> **Work to be completed**: Where the word "removed" occurs in a line of the listing below, copy that line.

> **Provided data**:

*-*-*

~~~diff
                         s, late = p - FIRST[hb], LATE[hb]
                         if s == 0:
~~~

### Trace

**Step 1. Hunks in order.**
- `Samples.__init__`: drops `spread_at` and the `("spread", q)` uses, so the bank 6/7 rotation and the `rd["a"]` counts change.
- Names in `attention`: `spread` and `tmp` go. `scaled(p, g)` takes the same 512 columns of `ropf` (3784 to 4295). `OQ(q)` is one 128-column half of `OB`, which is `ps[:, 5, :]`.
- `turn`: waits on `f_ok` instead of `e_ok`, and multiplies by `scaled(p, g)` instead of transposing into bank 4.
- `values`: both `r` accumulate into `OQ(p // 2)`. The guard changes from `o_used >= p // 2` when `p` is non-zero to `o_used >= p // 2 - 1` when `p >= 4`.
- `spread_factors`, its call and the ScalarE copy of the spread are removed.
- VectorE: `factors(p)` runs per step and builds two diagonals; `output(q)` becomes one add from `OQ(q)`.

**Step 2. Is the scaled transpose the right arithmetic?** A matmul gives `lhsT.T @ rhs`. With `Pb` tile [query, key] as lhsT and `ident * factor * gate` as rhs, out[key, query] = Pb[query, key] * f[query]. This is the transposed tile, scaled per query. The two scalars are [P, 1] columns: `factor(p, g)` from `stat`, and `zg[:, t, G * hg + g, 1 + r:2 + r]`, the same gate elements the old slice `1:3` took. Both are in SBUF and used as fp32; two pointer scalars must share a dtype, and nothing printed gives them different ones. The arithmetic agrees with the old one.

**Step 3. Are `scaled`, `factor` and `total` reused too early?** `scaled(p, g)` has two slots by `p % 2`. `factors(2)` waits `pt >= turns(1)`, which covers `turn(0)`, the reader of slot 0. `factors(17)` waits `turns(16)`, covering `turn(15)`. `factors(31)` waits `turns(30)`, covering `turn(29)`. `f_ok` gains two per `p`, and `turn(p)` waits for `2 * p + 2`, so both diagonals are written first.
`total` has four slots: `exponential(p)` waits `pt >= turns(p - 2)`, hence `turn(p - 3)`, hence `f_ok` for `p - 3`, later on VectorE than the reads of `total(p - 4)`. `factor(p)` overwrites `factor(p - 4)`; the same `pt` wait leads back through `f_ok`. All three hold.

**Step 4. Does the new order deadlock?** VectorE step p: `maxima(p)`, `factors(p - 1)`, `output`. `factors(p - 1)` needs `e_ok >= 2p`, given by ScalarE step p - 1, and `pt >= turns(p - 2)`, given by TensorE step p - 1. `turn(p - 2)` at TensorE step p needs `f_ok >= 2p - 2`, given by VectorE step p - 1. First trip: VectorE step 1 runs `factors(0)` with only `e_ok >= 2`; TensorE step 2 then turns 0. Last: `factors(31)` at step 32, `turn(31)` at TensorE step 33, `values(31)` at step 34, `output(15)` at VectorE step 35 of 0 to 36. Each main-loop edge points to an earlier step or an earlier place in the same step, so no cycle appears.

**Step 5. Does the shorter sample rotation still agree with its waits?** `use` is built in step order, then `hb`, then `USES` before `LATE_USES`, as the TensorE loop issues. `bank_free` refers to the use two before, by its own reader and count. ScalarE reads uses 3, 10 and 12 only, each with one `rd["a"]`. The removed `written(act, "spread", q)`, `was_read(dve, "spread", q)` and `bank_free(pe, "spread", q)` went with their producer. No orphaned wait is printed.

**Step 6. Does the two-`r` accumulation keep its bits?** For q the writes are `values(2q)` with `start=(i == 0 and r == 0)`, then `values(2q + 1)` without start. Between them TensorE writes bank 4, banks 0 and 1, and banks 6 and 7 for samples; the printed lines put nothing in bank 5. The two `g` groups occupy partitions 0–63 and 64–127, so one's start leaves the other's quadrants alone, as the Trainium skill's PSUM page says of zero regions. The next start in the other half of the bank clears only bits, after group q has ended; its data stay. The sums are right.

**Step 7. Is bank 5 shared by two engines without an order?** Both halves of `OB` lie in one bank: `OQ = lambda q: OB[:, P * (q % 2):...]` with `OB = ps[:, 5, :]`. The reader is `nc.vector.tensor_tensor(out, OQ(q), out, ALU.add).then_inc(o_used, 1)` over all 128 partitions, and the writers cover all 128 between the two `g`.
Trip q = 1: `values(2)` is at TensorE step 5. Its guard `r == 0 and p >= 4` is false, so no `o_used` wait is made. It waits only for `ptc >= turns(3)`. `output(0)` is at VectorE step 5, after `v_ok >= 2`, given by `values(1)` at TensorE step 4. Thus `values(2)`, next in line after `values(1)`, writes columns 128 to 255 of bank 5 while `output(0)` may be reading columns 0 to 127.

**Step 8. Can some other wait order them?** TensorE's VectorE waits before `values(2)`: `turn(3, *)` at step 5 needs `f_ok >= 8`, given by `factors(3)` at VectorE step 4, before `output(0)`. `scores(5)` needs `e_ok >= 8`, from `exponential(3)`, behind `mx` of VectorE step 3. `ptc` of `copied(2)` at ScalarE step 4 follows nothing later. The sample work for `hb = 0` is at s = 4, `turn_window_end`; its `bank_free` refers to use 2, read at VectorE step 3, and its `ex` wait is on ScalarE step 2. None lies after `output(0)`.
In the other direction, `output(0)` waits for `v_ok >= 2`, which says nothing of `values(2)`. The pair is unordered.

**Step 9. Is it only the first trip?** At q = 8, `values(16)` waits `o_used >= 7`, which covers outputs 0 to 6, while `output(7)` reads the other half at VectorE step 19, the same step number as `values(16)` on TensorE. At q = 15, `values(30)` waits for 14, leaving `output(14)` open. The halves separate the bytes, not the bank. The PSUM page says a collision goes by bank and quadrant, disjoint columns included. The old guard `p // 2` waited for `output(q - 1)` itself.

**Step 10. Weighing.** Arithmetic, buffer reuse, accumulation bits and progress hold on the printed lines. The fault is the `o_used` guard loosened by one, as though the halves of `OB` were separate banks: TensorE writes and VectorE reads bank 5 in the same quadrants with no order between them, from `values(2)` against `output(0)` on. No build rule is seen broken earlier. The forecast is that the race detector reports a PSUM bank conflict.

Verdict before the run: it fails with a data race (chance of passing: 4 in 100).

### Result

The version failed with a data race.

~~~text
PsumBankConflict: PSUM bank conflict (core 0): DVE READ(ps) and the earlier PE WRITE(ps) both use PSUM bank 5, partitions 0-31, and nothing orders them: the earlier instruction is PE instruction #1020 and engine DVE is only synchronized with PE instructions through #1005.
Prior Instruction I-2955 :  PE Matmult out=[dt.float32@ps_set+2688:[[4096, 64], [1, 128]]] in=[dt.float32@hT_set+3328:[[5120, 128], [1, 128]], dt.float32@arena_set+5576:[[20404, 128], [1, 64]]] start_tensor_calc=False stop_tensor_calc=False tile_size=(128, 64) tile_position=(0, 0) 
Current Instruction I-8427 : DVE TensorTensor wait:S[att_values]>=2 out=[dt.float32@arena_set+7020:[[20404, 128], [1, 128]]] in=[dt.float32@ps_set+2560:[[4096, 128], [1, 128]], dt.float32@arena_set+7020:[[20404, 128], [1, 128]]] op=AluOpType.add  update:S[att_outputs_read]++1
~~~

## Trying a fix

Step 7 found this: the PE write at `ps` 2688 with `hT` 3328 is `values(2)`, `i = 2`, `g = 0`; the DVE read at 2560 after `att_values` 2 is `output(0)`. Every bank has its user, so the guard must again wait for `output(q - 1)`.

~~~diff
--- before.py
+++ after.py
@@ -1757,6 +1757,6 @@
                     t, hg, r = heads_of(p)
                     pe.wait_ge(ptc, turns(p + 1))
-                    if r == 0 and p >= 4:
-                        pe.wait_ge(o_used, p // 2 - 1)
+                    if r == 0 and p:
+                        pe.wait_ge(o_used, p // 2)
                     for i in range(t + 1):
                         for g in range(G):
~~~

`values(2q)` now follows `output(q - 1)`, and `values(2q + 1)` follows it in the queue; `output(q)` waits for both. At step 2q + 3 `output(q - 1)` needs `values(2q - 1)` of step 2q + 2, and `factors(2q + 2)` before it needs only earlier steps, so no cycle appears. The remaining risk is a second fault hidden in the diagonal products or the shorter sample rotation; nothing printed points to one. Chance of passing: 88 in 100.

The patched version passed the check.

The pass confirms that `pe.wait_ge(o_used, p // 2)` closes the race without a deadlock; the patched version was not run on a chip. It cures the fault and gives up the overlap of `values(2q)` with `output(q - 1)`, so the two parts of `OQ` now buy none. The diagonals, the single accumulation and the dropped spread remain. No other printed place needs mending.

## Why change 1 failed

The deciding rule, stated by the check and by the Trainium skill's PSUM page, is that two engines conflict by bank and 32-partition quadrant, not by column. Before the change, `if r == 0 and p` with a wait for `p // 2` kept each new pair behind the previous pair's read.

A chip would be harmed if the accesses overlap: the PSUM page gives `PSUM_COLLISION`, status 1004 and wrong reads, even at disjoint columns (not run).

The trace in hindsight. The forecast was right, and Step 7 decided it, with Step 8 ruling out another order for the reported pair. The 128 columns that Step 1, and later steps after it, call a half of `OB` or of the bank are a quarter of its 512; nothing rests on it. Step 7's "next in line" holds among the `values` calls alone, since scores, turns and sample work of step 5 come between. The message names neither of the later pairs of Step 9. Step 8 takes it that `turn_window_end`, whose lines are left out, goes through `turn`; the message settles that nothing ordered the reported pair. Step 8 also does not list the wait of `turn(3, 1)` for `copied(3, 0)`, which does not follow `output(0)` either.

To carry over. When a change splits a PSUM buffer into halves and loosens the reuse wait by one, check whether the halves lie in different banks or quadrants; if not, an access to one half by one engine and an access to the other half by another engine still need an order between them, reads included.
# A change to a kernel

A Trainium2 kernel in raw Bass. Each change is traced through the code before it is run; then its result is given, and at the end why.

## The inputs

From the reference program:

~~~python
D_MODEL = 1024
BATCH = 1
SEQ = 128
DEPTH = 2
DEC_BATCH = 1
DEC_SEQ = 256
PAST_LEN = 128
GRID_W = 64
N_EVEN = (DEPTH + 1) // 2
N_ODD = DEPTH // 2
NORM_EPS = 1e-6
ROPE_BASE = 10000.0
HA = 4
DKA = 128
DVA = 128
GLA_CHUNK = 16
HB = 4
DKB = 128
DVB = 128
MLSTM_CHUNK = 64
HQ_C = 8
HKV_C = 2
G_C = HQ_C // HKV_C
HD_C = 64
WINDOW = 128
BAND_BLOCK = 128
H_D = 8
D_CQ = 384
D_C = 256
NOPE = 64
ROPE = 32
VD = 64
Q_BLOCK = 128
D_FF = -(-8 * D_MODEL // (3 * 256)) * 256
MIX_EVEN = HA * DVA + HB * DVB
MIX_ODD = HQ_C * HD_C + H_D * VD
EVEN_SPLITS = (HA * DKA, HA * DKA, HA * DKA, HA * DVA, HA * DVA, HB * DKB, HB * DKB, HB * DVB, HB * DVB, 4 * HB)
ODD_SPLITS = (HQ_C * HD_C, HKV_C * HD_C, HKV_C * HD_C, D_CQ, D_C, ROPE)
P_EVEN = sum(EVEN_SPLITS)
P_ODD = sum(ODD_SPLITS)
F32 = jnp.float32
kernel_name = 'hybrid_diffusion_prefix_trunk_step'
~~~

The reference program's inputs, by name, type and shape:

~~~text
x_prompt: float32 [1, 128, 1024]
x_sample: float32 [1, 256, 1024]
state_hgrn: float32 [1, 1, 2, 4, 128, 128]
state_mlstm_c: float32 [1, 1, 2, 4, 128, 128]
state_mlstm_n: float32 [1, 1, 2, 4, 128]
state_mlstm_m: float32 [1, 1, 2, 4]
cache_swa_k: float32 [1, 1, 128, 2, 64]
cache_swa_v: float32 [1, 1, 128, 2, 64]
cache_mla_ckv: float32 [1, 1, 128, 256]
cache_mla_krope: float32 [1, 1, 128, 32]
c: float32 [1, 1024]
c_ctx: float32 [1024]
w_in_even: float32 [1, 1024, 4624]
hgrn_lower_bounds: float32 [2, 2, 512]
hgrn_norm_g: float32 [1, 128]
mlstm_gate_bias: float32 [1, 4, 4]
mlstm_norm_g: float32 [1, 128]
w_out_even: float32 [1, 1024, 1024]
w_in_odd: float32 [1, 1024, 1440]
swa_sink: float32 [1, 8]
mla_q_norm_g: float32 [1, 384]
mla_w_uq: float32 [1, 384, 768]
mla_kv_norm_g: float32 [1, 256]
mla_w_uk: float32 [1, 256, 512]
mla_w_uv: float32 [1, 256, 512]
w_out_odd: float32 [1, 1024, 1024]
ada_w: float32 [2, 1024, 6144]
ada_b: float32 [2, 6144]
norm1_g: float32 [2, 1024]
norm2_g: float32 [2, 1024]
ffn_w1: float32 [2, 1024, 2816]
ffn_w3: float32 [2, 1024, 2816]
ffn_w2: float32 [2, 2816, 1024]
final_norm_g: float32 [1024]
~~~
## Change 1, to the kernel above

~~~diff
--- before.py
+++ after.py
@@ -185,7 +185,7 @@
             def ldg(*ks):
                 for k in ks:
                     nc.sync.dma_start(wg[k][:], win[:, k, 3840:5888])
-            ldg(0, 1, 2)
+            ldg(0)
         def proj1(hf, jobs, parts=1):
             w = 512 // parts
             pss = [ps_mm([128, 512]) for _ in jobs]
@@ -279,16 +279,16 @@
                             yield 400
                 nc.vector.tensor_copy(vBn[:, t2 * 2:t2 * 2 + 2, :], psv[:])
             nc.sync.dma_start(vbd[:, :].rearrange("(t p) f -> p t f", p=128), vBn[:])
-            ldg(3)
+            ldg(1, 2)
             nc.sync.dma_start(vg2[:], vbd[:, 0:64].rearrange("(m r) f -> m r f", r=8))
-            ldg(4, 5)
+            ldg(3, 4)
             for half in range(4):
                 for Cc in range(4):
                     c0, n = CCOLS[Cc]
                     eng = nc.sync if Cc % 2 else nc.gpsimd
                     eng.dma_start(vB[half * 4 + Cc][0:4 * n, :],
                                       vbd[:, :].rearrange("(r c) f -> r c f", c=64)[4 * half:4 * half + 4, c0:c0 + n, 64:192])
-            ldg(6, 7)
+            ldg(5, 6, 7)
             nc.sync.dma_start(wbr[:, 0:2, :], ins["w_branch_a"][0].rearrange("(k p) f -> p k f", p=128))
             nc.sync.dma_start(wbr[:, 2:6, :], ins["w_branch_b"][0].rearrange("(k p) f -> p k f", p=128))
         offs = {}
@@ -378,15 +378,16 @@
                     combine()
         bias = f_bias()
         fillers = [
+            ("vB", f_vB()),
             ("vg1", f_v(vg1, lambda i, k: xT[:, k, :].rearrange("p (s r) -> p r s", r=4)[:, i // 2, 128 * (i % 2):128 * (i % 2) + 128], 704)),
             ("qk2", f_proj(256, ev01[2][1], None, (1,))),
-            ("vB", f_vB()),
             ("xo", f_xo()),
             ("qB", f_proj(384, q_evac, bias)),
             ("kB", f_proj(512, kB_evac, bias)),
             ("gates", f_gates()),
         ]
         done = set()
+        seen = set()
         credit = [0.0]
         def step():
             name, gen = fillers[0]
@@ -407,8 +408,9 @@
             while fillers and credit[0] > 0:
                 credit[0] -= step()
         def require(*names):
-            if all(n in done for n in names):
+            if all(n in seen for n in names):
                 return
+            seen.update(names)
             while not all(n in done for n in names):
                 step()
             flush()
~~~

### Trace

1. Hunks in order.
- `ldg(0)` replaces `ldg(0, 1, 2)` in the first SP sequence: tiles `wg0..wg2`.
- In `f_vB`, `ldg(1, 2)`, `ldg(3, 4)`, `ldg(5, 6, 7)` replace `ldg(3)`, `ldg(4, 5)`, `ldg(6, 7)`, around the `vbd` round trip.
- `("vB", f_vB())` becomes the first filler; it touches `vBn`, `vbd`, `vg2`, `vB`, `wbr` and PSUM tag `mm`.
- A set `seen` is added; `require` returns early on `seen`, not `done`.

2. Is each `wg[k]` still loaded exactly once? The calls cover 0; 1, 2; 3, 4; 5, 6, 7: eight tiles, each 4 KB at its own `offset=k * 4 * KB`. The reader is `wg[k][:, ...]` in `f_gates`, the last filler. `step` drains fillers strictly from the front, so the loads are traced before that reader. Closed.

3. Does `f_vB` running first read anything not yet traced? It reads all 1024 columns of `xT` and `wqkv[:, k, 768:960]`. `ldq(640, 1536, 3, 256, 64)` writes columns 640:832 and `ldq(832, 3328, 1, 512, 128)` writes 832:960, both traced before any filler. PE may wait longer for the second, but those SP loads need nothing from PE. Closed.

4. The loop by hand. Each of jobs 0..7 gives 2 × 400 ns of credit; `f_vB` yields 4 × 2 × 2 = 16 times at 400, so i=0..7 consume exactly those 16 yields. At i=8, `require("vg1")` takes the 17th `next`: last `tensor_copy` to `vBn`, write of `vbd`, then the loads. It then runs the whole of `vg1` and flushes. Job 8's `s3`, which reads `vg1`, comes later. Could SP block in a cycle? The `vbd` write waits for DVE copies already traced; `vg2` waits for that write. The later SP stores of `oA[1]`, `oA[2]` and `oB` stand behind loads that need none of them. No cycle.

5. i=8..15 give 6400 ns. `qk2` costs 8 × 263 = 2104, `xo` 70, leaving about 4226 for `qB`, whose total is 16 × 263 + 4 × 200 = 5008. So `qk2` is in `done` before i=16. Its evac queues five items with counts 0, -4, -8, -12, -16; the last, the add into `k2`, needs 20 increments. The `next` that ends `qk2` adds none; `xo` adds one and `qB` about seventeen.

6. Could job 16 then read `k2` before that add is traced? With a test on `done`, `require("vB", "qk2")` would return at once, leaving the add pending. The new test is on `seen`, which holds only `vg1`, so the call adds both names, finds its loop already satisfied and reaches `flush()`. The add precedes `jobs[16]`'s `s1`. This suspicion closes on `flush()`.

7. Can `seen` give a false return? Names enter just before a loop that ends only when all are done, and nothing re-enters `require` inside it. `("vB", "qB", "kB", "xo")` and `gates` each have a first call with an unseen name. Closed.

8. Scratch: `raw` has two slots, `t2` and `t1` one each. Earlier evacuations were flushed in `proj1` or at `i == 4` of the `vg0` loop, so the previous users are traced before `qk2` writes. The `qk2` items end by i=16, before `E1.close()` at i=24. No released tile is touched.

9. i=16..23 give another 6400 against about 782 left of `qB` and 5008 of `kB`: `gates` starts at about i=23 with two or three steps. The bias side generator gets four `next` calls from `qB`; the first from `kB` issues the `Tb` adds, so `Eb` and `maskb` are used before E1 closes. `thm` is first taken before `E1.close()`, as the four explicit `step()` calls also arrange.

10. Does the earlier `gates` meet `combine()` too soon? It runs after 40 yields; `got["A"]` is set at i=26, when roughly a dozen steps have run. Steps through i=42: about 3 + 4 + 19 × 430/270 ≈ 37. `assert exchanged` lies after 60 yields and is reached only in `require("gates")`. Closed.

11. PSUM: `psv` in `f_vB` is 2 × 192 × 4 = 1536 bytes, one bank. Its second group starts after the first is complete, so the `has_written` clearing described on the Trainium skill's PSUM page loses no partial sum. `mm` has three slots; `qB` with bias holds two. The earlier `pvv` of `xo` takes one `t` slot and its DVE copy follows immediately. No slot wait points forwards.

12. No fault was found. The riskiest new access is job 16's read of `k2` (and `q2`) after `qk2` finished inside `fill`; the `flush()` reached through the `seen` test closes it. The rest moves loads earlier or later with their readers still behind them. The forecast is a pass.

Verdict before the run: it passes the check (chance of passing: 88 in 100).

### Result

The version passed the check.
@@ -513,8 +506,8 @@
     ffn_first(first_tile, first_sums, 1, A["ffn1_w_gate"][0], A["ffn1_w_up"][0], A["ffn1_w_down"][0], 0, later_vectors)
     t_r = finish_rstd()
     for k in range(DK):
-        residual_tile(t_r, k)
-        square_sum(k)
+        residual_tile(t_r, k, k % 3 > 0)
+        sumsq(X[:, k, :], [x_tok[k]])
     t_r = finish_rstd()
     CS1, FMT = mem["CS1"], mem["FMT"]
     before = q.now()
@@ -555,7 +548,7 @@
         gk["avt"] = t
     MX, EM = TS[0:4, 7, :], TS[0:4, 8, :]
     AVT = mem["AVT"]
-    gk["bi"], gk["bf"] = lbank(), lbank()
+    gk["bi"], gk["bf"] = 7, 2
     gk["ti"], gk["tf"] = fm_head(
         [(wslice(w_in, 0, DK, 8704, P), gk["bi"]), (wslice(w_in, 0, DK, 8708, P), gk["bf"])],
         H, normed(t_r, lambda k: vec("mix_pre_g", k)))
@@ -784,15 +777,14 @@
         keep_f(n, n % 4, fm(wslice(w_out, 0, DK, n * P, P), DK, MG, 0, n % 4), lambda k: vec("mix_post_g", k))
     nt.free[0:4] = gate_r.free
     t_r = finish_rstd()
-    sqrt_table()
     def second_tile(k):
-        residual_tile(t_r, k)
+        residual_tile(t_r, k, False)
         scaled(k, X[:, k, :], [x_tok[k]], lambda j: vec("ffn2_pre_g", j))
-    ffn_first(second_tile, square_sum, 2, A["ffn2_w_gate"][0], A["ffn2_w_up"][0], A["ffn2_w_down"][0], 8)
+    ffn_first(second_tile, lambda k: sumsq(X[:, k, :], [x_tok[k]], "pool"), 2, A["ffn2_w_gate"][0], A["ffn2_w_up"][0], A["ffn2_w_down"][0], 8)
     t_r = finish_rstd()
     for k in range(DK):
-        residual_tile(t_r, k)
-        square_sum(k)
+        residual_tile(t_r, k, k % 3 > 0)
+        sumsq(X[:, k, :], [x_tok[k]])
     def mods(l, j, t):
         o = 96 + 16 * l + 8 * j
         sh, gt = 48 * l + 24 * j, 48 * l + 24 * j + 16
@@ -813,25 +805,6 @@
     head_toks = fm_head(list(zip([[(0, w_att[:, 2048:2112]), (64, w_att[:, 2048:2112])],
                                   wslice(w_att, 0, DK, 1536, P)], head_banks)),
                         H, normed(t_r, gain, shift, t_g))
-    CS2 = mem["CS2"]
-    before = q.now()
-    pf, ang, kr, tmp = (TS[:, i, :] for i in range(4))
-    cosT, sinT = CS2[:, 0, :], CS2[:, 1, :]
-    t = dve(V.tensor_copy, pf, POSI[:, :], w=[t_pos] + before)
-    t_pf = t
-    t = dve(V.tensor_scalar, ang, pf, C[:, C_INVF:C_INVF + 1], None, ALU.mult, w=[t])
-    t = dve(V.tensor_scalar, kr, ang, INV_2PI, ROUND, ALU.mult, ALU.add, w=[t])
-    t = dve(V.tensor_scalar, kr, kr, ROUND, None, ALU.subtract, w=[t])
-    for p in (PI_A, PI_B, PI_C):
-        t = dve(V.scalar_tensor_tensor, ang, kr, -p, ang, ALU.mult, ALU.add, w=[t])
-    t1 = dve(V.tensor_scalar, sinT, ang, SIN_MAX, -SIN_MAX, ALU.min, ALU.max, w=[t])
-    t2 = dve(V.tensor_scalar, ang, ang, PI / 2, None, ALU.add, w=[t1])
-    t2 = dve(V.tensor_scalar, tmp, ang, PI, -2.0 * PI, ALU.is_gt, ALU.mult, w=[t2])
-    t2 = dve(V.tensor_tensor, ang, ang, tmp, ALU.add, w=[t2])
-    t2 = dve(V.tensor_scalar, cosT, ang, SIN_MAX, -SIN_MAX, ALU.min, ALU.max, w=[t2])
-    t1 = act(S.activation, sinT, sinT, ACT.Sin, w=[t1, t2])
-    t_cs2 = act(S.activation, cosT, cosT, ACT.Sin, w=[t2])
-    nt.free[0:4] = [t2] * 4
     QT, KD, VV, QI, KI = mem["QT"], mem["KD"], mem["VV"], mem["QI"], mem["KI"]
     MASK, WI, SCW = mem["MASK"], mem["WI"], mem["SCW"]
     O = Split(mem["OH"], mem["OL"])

*-*-*

> **Response box**:
- `spread_factors`, its call and the ScalarE copy of the spread are removed.
**Step 5. Does the shorter sample rotation still agree with its waits?** `use` is built in step order, then `hb`, then `USES` before `LATE_USES`, as the TensorE loop issues. `bank_free` refers to the use two before, by its own reader and count. ScalarE reads uses 3, 10 and 12 only, each with one `rd["a"]`. The removed `written(act, "spread", q)`, `was_read(dve, "spread", q)` and `bank_free(pe, "spread", q)` went with their producer. No orphaned wait is printed.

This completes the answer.